*** Opening Given records ***

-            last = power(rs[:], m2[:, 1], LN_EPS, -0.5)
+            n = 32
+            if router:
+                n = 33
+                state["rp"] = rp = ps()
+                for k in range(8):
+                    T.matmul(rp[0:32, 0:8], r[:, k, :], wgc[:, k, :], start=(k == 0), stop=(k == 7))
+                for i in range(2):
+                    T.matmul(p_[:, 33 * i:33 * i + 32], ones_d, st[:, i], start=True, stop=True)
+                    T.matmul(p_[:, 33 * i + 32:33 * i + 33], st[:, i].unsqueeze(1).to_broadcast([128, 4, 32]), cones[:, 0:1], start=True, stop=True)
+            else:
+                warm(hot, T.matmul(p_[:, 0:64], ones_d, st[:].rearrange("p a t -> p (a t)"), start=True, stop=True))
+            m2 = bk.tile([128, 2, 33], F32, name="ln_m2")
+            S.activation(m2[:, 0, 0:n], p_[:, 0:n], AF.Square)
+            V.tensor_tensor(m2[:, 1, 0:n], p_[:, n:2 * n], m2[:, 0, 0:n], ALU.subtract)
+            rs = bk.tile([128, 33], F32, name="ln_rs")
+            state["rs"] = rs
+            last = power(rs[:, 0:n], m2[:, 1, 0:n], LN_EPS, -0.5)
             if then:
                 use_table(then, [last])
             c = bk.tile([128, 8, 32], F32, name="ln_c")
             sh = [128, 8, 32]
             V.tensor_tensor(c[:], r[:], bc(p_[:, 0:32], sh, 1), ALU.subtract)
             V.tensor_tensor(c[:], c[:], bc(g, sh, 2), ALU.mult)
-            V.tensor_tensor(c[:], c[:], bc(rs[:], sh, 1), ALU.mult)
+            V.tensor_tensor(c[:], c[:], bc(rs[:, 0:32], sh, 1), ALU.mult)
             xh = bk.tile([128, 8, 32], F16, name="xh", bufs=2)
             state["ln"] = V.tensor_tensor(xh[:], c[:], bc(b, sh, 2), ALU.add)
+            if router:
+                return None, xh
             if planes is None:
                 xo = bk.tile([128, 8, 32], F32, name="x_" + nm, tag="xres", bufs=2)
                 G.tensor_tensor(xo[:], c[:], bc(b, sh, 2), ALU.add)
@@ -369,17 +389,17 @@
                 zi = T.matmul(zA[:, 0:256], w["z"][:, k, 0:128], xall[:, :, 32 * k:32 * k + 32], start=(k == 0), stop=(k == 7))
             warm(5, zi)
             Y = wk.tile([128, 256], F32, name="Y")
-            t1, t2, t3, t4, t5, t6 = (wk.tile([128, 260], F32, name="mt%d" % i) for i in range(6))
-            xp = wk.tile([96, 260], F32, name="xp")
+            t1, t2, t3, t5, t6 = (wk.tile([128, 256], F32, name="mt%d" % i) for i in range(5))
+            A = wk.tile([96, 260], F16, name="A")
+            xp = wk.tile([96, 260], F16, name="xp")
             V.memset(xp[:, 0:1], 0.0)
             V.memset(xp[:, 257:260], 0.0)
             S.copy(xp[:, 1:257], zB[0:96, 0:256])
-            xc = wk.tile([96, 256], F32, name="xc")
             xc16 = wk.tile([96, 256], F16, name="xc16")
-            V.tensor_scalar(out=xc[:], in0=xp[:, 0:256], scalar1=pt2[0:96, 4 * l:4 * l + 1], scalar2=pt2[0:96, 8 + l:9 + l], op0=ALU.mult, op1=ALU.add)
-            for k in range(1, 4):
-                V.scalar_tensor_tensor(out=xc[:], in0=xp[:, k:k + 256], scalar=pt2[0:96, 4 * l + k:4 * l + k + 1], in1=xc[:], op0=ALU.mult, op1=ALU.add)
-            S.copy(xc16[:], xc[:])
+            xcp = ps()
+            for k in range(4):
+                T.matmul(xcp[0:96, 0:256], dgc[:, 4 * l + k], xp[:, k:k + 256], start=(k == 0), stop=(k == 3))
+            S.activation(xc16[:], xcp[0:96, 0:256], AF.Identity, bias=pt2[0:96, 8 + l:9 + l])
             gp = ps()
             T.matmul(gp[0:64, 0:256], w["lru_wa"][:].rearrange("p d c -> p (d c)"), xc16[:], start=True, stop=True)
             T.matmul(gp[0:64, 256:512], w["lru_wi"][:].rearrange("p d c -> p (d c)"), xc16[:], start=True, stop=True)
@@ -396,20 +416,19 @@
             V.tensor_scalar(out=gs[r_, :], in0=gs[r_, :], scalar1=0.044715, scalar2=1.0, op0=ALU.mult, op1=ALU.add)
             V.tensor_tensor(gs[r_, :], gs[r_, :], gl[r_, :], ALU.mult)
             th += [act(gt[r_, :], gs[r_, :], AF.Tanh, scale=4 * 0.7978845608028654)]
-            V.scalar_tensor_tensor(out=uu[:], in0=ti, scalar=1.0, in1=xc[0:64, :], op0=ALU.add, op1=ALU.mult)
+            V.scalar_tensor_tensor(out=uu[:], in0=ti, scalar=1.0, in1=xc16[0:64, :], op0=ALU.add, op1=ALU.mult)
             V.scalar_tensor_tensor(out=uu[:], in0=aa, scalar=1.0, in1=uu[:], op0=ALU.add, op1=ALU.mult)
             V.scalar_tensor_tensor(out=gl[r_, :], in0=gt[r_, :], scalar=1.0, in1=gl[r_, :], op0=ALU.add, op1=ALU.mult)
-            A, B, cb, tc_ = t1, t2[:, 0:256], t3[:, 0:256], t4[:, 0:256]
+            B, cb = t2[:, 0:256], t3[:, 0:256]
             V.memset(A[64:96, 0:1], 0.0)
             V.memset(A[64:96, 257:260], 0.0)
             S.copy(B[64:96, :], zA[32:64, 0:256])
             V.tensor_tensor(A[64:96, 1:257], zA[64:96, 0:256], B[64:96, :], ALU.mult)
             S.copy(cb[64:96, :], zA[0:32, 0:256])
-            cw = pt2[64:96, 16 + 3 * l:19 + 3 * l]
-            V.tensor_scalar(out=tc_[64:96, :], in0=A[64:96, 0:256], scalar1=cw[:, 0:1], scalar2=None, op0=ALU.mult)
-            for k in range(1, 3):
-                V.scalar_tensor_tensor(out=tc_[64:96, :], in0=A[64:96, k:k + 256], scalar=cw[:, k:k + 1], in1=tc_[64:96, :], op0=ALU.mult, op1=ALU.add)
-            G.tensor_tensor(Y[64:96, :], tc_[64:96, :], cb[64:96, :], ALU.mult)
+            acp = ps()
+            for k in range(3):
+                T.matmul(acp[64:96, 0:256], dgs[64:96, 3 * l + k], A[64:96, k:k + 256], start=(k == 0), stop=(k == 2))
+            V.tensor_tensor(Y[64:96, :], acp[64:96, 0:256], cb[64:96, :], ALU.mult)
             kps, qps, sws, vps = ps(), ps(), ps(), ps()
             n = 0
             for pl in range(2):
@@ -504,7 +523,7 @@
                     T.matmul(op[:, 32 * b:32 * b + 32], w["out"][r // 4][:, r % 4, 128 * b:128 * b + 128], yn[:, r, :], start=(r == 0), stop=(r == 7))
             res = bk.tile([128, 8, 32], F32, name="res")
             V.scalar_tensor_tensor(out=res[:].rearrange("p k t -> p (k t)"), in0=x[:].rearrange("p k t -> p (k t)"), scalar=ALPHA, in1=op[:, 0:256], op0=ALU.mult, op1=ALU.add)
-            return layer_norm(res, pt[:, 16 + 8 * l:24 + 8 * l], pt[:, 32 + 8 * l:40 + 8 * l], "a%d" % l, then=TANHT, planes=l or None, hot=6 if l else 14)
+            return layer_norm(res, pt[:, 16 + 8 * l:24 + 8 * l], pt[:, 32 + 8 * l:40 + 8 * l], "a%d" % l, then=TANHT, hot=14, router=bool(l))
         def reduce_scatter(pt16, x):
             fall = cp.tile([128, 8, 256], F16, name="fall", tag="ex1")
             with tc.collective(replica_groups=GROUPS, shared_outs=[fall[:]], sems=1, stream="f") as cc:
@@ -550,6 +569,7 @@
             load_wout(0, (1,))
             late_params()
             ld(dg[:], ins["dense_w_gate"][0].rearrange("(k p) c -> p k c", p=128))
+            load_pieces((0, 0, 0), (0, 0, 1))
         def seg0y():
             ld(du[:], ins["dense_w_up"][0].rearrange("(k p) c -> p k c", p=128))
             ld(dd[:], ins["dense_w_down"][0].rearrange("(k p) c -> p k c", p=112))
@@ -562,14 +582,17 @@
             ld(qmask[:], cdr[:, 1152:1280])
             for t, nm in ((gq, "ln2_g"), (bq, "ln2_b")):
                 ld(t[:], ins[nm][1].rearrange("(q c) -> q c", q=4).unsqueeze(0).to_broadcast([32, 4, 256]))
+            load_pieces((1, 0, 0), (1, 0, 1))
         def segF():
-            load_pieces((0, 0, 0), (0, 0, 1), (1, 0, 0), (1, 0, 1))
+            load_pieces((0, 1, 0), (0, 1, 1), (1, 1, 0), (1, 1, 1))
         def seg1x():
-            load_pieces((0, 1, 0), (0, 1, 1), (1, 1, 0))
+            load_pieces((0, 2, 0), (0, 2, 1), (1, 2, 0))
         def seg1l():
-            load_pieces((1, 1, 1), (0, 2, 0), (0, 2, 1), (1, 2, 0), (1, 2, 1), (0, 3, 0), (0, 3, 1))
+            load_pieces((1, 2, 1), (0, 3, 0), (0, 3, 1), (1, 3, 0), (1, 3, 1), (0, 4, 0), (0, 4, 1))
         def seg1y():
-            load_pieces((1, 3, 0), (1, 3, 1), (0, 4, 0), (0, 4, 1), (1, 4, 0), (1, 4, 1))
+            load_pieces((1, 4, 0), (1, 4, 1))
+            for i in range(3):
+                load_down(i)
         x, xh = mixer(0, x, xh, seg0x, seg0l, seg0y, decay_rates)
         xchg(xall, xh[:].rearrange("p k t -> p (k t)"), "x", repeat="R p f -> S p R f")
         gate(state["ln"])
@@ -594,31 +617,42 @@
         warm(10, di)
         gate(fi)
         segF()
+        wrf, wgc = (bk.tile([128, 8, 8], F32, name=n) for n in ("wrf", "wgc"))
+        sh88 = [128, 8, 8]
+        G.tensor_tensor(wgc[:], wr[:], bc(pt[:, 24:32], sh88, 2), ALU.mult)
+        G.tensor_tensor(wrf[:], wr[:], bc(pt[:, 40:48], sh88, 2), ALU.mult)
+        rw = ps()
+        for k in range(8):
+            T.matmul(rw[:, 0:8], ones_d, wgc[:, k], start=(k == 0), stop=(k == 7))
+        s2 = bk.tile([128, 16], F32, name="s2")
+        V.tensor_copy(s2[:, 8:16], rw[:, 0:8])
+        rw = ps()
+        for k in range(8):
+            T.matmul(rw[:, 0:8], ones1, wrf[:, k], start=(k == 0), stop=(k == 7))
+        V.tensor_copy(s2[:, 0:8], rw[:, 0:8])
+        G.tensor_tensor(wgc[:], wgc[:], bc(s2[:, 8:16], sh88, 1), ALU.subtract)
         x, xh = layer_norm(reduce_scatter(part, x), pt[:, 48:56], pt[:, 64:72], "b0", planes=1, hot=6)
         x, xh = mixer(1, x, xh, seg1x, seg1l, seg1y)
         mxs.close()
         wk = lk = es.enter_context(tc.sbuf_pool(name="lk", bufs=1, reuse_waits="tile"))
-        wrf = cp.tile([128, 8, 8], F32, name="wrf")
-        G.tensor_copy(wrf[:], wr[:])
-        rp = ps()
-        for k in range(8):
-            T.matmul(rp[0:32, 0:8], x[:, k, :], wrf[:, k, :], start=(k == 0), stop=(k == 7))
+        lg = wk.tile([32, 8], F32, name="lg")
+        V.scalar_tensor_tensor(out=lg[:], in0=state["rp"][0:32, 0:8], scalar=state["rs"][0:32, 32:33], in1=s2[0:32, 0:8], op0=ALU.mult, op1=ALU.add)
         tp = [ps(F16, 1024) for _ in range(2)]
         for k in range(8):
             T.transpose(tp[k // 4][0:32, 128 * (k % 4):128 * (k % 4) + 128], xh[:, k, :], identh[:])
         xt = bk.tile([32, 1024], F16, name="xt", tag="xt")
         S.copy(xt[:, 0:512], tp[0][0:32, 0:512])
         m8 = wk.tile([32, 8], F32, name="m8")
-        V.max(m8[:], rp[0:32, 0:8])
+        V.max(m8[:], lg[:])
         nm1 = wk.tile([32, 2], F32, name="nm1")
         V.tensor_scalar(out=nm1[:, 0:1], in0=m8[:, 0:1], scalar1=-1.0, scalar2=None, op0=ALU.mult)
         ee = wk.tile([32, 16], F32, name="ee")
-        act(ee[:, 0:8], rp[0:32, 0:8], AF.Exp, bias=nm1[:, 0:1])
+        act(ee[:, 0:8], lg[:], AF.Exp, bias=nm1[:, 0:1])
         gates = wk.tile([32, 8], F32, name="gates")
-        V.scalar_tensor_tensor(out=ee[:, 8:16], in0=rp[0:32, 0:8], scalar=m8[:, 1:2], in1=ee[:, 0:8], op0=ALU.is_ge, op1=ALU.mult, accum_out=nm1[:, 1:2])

*** Closing Given records ***

_Task to complete_:
Check the entries above line by line and return each one containing the word "then".

_Task response_:
             if then:
                 use_table(then, [last])
-            return layer_norm(res, pt[:, 16 + 8 * l:24 + 8 * l], pt[:, 32 + 8 * l:40 + 8 * l], "a%d" % l, then=TANHT, planes=l or None, hot=6 if l else 14)
+            return layer_norm(res, pt[:, 16 + 8 * l:24 + 8 * l], pt[:, 32 + 8 * l:40 + 8 * l], "a%d" % l, then=TANHT, hot=14, router=bool(l))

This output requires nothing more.